Activity => Each line of the data below containing "change" needs to be listed.

Data for the task =>

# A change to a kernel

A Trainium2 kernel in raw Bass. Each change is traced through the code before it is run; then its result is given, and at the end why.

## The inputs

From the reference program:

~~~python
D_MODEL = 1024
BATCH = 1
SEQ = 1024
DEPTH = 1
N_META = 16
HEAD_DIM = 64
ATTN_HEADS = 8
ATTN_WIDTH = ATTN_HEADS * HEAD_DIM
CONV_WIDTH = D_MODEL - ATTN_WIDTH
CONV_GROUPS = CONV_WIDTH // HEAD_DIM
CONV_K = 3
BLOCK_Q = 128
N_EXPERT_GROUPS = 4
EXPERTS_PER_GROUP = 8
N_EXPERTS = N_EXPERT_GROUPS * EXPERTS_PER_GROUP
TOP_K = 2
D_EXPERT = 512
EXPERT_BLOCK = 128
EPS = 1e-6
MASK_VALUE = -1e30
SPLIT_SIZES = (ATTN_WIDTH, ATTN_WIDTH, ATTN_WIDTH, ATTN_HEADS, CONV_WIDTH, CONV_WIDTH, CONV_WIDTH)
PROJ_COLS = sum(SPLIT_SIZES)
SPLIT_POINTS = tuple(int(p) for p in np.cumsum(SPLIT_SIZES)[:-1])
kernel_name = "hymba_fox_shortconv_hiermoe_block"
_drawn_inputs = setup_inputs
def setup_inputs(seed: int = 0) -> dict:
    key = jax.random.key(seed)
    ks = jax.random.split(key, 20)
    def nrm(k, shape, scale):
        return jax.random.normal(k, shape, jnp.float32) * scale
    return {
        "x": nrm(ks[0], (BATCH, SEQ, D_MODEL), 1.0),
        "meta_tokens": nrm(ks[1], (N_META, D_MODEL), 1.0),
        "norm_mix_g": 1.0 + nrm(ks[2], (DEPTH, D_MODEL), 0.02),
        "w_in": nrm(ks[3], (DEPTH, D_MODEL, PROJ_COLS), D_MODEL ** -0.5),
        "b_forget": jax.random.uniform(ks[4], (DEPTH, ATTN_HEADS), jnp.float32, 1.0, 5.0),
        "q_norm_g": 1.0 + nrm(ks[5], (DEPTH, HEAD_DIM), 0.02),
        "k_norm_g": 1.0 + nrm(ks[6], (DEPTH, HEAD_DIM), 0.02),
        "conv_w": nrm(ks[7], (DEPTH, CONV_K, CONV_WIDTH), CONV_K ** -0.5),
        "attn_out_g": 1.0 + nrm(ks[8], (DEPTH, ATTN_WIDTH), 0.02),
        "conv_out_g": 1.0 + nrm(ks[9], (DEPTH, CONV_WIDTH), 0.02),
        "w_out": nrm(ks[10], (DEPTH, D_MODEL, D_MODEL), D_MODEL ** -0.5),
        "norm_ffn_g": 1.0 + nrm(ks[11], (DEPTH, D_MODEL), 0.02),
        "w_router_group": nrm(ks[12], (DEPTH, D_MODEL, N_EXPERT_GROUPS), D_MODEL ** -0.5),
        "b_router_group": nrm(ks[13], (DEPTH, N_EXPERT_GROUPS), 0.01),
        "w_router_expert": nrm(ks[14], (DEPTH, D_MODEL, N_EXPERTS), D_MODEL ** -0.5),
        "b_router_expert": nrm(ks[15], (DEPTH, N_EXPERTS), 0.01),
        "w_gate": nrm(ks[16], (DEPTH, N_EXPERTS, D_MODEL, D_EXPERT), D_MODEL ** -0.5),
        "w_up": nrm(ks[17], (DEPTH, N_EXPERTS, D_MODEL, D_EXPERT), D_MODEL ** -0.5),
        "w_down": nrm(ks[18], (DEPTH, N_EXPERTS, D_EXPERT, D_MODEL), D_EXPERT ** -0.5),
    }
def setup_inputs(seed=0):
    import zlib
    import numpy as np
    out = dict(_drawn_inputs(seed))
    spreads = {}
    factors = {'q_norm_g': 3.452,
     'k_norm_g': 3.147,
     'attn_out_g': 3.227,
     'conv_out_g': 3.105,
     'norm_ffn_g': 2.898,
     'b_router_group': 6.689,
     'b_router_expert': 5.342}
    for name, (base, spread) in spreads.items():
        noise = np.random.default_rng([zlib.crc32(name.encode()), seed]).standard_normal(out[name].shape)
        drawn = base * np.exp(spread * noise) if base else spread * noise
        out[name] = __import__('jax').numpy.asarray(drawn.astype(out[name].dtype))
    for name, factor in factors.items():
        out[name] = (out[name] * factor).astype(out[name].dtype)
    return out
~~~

Answer section =>
# A change to a kernel
A Trainium2 kernel in raw Bass. Each change is traced through the code before it is run; then its result is given, and at the end why.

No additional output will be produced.